**TASK BRIEF**
Give back an exact copy of the lines in the records below, from the line that has "raise_tile(0, 0, 0)" through the line that has "The near version ran", and nothing besides.

**DATA**
>>

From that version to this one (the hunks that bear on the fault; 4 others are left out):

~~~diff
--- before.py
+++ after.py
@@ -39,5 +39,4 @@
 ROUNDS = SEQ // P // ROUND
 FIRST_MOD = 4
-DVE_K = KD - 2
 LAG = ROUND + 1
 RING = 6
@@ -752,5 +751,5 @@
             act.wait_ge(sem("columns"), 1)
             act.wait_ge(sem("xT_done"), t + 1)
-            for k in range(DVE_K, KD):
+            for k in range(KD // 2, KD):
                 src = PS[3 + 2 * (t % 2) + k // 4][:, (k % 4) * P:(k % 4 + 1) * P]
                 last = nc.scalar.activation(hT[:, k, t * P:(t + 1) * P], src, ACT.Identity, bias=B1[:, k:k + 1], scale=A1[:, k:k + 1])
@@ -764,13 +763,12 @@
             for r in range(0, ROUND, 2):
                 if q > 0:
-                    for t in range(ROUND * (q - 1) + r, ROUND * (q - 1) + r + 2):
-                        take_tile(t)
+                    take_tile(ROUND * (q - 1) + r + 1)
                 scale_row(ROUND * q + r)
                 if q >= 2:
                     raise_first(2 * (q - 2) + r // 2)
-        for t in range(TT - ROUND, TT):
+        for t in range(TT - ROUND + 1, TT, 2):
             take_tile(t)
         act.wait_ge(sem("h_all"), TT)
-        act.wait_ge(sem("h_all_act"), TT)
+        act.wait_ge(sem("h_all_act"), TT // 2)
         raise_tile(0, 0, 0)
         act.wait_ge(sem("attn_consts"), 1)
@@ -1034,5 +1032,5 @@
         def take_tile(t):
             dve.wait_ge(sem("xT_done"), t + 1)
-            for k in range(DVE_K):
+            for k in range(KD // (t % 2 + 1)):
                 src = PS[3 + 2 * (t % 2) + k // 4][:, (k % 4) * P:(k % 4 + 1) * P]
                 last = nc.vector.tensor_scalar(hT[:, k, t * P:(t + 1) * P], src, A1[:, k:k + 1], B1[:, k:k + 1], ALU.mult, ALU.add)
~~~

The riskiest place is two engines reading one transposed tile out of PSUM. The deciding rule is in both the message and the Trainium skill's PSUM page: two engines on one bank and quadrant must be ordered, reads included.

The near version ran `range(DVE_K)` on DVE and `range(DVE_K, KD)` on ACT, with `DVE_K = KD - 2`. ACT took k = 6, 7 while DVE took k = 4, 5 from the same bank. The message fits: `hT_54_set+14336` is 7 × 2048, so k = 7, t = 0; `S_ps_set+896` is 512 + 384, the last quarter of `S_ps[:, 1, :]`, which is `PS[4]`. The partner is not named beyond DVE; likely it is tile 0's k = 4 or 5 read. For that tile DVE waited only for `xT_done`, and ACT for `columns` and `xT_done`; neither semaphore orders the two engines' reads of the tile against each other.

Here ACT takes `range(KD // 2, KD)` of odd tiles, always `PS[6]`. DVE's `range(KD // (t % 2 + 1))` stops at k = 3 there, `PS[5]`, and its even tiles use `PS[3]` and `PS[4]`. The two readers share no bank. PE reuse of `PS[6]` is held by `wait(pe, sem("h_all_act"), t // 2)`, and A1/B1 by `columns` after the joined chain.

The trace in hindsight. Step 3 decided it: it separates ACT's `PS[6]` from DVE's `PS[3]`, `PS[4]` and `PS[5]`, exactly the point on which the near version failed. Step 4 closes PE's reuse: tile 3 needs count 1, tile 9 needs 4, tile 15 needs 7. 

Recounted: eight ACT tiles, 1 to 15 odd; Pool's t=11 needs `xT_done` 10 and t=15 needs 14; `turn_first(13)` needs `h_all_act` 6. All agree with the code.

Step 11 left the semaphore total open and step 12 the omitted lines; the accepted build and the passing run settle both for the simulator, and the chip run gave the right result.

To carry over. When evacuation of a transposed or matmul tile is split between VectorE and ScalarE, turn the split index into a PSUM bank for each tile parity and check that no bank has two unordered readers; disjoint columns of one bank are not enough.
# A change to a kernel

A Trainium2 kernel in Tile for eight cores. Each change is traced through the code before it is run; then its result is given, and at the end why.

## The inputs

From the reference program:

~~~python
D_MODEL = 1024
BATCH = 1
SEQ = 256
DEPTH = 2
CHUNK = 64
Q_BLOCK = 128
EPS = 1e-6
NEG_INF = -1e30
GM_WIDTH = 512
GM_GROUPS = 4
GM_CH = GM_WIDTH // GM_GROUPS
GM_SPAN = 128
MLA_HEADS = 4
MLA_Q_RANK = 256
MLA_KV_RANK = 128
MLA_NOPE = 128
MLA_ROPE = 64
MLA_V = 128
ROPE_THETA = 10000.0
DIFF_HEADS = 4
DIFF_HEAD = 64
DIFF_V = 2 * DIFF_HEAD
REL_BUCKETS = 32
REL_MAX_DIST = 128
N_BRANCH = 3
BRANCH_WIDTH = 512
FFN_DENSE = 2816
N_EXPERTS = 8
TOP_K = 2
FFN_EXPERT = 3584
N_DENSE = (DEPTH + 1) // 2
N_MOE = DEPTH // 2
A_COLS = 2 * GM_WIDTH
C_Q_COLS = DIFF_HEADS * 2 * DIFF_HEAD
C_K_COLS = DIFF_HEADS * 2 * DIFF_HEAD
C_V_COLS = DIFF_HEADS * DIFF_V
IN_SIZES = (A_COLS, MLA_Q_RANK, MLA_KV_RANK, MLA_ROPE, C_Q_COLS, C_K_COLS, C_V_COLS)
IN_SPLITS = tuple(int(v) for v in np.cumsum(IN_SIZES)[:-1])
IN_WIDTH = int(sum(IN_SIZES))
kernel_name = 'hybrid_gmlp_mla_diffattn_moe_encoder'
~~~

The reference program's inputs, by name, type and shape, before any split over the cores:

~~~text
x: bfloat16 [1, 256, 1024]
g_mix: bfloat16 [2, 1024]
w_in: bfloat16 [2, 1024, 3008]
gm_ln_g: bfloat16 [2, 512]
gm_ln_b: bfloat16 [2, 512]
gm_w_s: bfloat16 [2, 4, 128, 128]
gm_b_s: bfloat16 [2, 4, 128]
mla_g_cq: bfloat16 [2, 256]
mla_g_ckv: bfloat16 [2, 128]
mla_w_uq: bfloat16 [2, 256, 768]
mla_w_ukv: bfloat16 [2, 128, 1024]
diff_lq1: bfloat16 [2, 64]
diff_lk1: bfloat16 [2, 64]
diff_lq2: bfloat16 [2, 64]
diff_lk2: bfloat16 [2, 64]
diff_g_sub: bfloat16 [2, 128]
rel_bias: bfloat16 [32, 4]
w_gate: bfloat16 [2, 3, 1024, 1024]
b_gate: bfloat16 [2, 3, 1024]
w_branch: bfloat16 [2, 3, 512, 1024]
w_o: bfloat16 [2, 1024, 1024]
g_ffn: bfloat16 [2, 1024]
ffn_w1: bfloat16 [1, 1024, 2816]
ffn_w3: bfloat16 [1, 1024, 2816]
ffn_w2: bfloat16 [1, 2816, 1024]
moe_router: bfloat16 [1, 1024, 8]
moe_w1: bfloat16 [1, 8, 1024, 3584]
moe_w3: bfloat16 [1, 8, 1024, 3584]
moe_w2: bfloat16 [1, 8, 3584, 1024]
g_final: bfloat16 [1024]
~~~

<<

**EXERCISE ANSWER**
         raise_tile(0, 0, 0)
         act.wait_ge(sem("attn_consts"), 1)
@@ -1034,5 +1032,5 @@
         def take_tile(t):
             dve.wait_ge(sem("xT_done"), t + 1)
-            for k in range(DVE_K):
+            for k in range(KD // (t % 2 + 1)):
                 src = PS[3 + 2 * (t % 2) + k // 4][:, (k % 4) * P:(k % 4 + 1) * P]
                 last = nc.vector.tensor_scalar(hT[:, k, t * P:(t + 1) * P], src, A1[:, k:k + 1], B1[:, k:k + 1], ALU.mult, ALU.add)
~~~

The riskiest place is two engines reading one transposed tile out of PSUM. The deciding rule is in both the message and the Trainium skill's PSUM page: two engines on one bank and quadrant must be ordered, reads included.

The near version ran `range(DVE_K)` on DVE and `range(DVE_K, KD)` on ACT, with `DVE_K = KD - 2`. ACT took k = 6, 7 while DVE took k = 4, 5 from the same bank. The message fits: `hT_54_set+14336` is 7 × 2048, so k = 7, t = 0; `S_ps_set+896` is 512 + 384, the last quarter of `S_ps[:, 1, :]`, which is `PS[4]`. The partner is not named beyond DVE; likely it is tile 0's k = 4 or 5 read. For that tile DVE waited only for `xT_done`, and ACT for `columns` and `xT_done`; neither semaphore orders the two engines' reads of the tile against each other.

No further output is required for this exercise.